↓
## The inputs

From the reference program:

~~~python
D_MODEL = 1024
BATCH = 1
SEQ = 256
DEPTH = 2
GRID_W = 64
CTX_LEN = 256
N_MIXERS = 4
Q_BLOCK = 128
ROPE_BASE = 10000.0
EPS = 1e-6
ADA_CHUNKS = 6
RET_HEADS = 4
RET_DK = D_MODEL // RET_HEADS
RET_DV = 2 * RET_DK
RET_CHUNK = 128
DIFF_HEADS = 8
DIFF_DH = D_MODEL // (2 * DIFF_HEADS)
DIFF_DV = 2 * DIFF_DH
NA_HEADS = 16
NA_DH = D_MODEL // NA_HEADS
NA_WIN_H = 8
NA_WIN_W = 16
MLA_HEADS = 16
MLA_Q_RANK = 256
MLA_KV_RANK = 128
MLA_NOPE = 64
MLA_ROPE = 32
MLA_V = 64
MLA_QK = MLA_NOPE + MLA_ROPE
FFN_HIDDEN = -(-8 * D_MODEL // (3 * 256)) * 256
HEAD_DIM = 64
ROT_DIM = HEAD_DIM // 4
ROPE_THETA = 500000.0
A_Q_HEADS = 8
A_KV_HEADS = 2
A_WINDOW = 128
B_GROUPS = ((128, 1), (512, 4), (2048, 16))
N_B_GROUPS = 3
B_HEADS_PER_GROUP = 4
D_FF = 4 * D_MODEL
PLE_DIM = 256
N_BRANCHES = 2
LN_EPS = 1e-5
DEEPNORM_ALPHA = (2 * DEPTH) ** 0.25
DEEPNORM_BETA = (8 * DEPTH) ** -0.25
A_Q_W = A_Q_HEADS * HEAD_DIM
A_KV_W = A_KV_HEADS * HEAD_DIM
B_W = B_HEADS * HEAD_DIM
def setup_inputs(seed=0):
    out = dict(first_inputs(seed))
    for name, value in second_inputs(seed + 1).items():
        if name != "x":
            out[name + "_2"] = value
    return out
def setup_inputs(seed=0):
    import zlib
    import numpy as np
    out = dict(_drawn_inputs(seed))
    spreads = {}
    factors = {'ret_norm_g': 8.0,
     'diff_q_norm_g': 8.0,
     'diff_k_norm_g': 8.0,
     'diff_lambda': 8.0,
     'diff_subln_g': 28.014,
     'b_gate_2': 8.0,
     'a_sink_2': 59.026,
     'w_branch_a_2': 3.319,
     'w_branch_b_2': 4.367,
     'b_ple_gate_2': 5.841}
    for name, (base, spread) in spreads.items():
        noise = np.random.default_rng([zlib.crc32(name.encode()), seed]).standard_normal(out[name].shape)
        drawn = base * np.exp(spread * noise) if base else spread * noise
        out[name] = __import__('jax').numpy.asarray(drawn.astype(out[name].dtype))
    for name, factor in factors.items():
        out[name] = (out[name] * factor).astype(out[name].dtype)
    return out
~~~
↑
## [Directions]
A complete, exact copy of the entries above is what is wanted.

## [Task solution]
## The inputs

From the reference program:

~~~python
D_MODEL = 1024
BATCH = 1
SEQ = 256
DEPTH = 2
GRID_W = 64
CTX_LEN = 256
N_MIXERS = 4
Q_BLOCK = 128
ROPE_BASE = 10000.0
EPS = 1e-6
ADA_CHUNKS = 6
RET_HEADS = 4
RET_DK = D_MODEL // RET_HEADS
RET_DV = 2 * RET_DK
RET_CHUNK = 128
DIFF_HEADS = 8
DIFF_DH = D_MODEL // (2 * DIFF_HEADS)
DIFF_DV = 2 * DIFF_DH
NA_HEADS = 16
NA_DH = D_MODEL // NA_HEADS
NA_WIN_H = 8
NA_WIN_W = 16
MLA_HEADS = 16
MLA_Q_RANK = 256
MLA_KV_RANK = 128
MLA_NOPE = 64
MLA_ROPE = 32
MLA_V = 64
MLA_QK = MLA_NOPE + MLA_ROPE
FFN_HIDDEN = -(-8 * D_MODEL // (3 * 256)) * 256
HEAD_DIM = 64
ROT_DIM = HEAD_DIM // 4
ROPE_THETA = 500000.0
A_Q_HEADS = 8
A_KV_HEADS = 2
A_WINDOW = 128
B_GROUPS = ((128, 1), (512, 4), (2048, 16))
N_B_GROUPS = 3
B_HEADS_PER_GROUP = 4
D_FF = 4 * D_MODEL
PLE_DIM = 256
N_BRANCHES = 2
LN_EPS = 1e-5
DEEPNORM_ALPHA = (2 * DEPTH) ** 0.25
DEEPNORM_BETA = (8 * DEPTH) ** -0.25
A_Q_W = A_Q_HEADS * HEAD_DIM
A_KV_W = A_KV_HEADS * HEAD_DIM
B_W = B_HEADS * HEAD_DIM
def setup_inputs(seed=0):
    out = dict(first_inputs(seed))
    for name, value in second_inputs(seed + 1).items():
        if name != "x":
            out[name + "_2"] = value
    return out
def setup_inputs(seed=0):
    import zlib
    import numpy as np
    out = dict(_drawn_inputs(seed))
    spreads = {}
    factors = {'ret_norm_g': 8.0,
     'diff_q_norm_g': 8.0,
     'diff_k_norm_g': 8.0,
     'diff_lambda': 8.0,
     'diff_subln_g': 28.014,
     'b_gate_2': 8.0,
     'a_sink_2': 59.026,
     'w_branch_a_2': 3.319,
     'w_branch_b_2': 4.367,
     'b_ple_gate_2': 5.841}
    for name, (base, spread) in spreads.items():
        noise = np.random.default_rng([zlib.crc32(name.encode()), seed]).standard_normal(out[name].shape)
        drawn = base * np.exp(spread * noise) if base else spread * noise
        out[name] = __import__('jax').numpy.asarray(drawn.astype(out[name].dtype))
    for name, factor in factors.items():
        out[name] = (out[name] * factor).astype(out[name].dtype)
    return out
~~~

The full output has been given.